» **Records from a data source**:
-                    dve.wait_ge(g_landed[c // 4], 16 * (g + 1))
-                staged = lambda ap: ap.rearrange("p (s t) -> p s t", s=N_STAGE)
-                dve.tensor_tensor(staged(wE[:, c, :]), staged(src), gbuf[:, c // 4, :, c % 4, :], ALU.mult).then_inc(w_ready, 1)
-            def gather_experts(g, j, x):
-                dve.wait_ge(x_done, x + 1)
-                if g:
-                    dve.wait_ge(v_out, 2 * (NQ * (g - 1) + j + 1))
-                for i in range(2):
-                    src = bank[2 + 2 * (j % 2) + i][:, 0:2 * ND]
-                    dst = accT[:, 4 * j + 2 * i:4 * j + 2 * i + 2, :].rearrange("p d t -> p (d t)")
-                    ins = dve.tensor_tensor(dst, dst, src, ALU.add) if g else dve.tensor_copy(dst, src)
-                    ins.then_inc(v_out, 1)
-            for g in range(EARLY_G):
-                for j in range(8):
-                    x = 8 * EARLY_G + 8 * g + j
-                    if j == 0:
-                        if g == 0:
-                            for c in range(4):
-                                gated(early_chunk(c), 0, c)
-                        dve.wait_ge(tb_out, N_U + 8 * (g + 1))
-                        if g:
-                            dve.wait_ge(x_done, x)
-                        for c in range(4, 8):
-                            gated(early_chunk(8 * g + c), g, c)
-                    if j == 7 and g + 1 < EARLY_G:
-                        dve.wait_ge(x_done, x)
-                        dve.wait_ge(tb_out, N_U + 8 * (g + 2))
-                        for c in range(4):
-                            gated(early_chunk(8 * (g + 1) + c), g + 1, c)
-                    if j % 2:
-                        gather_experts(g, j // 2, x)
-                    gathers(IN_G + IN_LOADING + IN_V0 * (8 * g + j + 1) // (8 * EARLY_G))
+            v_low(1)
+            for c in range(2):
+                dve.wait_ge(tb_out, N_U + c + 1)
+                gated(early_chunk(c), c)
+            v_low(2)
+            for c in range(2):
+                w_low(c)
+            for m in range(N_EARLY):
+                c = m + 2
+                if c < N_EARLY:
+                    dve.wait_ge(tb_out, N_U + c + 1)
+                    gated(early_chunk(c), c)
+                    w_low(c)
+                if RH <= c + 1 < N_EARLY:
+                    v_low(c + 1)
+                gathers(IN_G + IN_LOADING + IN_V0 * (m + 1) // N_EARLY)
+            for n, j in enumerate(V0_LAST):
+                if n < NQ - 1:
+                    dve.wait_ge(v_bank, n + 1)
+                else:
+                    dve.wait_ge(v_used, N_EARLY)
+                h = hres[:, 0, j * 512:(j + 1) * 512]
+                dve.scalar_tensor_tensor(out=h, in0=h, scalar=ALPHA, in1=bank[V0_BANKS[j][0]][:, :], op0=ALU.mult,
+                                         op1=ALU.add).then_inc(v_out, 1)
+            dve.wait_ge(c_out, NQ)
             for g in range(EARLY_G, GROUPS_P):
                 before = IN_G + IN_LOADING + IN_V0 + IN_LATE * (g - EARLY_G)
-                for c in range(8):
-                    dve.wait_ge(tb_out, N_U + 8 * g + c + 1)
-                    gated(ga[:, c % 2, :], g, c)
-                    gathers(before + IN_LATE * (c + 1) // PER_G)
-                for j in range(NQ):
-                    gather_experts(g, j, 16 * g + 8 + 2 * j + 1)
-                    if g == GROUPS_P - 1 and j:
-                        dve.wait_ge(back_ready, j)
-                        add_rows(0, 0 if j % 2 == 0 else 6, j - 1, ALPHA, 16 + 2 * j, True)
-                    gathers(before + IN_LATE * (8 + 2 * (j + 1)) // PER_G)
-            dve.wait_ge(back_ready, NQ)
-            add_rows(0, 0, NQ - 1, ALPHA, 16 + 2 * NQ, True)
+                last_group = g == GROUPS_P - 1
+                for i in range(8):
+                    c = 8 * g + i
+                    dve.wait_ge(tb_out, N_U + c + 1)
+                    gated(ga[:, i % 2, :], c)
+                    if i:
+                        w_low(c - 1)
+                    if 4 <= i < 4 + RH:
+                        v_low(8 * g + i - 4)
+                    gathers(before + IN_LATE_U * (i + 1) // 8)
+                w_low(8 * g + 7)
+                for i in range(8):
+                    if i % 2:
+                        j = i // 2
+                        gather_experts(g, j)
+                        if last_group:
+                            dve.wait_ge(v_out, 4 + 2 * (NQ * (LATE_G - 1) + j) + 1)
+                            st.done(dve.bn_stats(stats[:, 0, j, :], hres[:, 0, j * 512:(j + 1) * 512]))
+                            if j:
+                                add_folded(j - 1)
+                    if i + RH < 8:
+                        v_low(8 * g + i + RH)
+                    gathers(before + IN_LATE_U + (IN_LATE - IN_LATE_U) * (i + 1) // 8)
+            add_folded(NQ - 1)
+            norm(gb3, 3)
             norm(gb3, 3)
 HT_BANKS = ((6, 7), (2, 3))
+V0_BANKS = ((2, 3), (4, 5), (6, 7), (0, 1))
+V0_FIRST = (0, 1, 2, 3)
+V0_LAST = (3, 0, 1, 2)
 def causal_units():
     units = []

» **Work to be completed**: Show the lines of the records that include the string "rearrange".

» **Reply**:
-                staged = lambda ap: ap.rearrange("p (s t) -> p s t", s=N_STAGE)
-                    dst = accT[:, 4 * j + 2 * i:4 * j + 2 * i + 2, :].rearrange("p d t -> p (d t)")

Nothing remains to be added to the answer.